[WORK TO BE COMPLETED]:
Repeat the lines below exactly as written, please, from the line with "From the reference" to the line with "N_ADA * D_MODEL), 0.02)", both lines included, and no others.

------------------------------

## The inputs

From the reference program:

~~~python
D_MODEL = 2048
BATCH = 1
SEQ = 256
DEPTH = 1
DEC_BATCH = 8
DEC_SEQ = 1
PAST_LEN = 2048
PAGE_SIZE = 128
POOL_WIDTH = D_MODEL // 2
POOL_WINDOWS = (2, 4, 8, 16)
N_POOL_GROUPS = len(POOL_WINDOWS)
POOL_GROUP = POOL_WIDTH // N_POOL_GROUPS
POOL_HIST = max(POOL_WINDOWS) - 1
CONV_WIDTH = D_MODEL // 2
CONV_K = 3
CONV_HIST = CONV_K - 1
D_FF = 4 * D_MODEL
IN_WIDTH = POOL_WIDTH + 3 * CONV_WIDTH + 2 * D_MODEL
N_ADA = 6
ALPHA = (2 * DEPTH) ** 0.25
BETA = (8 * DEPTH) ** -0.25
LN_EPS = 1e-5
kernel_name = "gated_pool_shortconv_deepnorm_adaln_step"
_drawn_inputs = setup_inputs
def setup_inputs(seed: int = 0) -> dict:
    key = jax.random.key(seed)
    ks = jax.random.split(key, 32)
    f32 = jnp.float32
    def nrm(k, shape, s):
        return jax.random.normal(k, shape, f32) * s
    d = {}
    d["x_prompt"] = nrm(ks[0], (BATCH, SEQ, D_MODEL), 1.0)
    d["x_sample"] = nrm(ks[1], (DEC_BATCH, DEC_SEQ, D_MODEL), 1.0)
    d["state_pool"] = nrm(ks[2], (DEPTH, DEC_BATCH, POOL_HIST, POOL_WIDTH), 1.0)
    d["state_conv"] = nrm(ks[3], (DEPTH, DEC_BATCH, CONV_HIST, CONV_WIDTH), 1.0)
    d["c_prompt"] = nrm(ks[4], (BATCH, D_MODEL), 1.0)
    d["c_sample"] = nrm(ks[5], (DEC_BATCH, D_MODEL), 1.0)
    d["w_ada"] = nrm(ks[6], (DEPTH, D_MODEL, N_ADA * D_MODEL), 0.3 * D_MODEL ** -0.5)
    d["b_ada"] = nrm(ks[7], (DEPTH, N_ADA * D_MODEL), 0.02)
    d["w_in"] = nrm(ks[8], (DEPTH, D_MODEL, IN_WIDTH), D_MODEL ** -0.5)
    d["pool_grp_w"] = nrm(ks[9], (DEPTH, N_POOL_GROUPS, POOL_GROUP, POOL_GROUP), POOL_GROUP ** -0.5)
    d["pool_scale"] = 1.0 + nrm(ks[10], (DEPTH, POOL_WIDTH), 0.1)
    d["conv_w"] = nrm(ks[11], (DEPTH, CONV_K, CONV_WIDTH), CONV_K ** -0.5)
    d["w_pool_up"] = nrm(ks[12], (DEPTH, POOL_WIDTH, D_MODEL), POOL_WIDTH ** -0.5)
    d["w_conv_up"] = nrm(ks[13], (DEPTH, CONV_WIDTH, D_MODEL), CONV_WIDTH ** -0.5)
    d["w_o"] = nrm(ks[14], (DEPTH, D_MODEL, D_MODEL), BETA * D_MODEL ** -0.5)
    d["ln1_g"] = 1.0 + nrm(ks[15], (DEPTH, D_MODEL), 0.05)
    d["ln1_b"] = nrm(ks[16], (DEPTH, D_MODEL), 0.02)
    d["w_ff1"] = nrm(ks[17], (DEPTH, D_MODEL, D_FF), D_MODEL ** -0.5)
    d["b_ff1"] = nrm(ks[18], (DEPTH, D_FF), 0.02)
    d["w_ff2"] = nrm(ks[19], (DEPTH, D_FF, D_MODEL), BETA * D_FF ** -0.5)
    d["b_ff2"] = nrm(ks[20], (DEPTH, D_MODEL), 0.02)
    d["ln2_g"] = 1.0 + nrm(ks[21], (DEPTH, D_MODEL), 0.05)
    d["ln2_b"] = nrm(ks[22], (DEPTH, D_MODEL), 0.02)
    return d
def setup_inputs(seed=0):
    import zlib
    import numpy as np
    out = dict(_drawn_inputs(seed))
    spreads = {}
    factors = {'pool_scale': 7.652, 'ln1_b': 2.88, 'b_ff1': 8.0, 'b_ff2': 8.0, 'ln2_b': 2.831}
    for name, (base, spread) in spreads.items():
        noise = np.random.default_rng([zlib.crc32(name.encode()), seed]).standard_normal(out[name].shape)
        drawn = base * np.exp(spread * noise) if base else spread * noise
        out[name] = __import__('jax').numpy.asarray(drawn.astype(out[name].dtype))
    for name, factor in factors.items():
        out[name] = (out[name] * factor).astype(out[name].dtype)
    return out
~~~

------------------------------

[OUTPUT]:
From the reference program:

~~~python
D_MODEL = 2048
BATCH = 1
SEQ = 256
DEPTH = 1
DEC_BATCH = 8
DEC_SEQ = 1
PAST_LEN = 2048
PAGE_SIZE = 128
POOL_WIDTH = D_MODEL // 2
POOL_WINDOWS = (2, 4, 8, 16)
N_POOL_GROUPS = len(POOL_WINDOWS)
POOL_GROUP = POOL_WIDTH // N_POOL_GROUPS
POOL_HIST = max(POOL_WINDOWS) - 1
CONV_WIDTH = D_MODEL // 2
CONV_K = 3
CONV_HIST = CONV_K - 1
D_FF = 4 * D_MODEL
IN_WIDTH = POOL_WIDTH + 3 * CONV_WIDTH + 2 * D_MODEL
N_ADA = 6
ALPHA = (2 * DEPTH) ** 0.25
BETA = (8 * DEPTH) ** -0.25
LN_EPS = 1e-5
kernel_name = "gated_pool_shortconv_deepnorm_adaln_step"
_drawn_inputs = setup_inputs
def setup_inputs(seed: int = 0) -> dict:
    key = jax.random.key(seed)
    ks = jax.random.split(key, 32)
    f32 = jnp.float32
    def nrm(k, shape, s):
        return jax.random.normal(k, shape, f32) * s
    d = {}
    d["x_prompt"] = nrm(ks[0], (BATCH, SEQ, D_MODEL), 1.0)
    d["x_sample"] = nrm(ks[1], (DEC_BATCH, DEC_SEQ, D_MODEL), 1.0)
    d["state_pool"] = nrm(ks[2], (DEPTH, DEC_BATCH, POOL_HIST, POOL_WIDTH), 1.0)
    d["state_conv"] = nrm(ks[3], (DEPTH, DEC_BATCH, CONV_HIST, CONV_WIDTH), 1.0)
    d["c_prompt"] = nrm(ks[4], (BATCH, D_MODEL), 1.0)
    d["c_sample"] = nrm(ks[5], (DEC_BATCH, D_MODEL), 1.0)
    d["w_ada"] = nrm(ks[6], (DEPTH, D_MODEL, N_ADA * D_MODEL), 0.3 * D_MODEL ** -0.5)
    d["b_ada"] = nrm(ks[7], (DEPTH, N_ADA * D_MODEL), 0.02)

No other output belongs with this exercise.